> [TASK DESCRIPTION] Scan the material for the word "output", then return every line where it appears.
---*---
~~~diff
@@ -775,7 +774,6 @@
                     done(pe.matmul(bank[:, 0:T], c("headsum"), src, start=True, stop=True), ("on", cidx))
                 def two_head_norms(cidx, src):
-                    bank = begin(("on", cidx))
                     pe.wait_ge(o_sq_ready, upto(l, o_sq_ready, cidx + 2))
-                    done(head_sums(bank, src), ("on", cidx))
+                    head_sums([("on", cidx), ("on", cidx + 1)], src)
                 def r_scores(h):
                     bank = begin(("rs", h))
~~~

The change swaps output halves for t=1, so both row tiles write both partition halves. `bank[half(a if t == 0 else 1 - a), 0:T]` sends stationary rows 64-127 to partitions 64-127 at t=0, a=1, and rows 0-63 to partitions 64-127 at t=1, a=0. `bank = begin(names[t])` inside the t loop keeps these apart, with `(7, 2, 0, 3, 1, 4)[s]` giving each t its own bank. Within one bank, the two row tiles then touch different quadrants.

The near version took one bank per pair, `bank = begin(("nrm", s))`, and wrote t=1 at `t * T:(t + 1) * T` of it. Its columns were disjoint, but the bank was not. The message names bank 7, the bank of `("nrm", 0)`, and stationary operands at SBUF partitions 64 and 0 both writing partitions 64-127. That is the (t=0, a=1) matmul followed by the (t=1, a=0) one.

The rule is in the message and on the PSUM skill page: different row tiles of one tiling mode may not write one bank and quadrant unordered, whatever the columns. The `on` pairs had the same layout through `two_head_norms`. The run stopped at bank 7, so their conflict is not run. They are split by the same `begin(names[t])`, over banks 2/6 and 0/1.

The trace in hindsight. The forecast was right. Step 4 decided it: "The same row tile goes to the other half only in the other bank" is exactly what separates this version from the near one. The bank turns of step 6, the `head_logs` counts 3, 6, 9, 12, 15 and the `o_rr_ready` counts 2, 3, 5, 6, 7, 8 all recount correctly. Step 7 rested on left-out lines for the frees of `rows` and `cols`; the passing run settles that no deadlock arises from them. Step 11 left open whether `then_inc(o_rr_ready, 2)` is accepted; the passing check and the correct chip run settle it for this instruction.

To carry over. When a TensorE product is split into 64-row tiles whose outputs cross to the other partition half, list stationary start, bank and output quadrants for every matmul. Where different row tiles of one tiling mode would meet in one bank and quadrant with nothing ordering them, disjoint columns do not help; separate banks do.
---*---
> [ANSWER TO THE PROBLEM]
The change swaps output halves for t=1, so both row tiles write both partition halves. `bank[half(a if t == 0 else 1 - a), 0:T]` sends stationary rows 64-127 to partitions 64-127 at t=0, a=1, and rows 0-63 to partitions 64-127 at t=1, a=0. `bank = begin(names[t])` inside the t loop keeps these apart, with `(7, 2, 0, 3, 1, 4)[s]` giving each t its own bank. Within one bank, the two row tiles then touch different quadrants.
To carry over. When a TensorE product is split into 64-row tiles whose outputs cross to the other partition half, list stationary start, bank and output quadrants for every matmul. Where different row tiles of one tiling mode would meet in one bank and quadrant with nothing ordering them, disjoint columns do not help; separate banks do.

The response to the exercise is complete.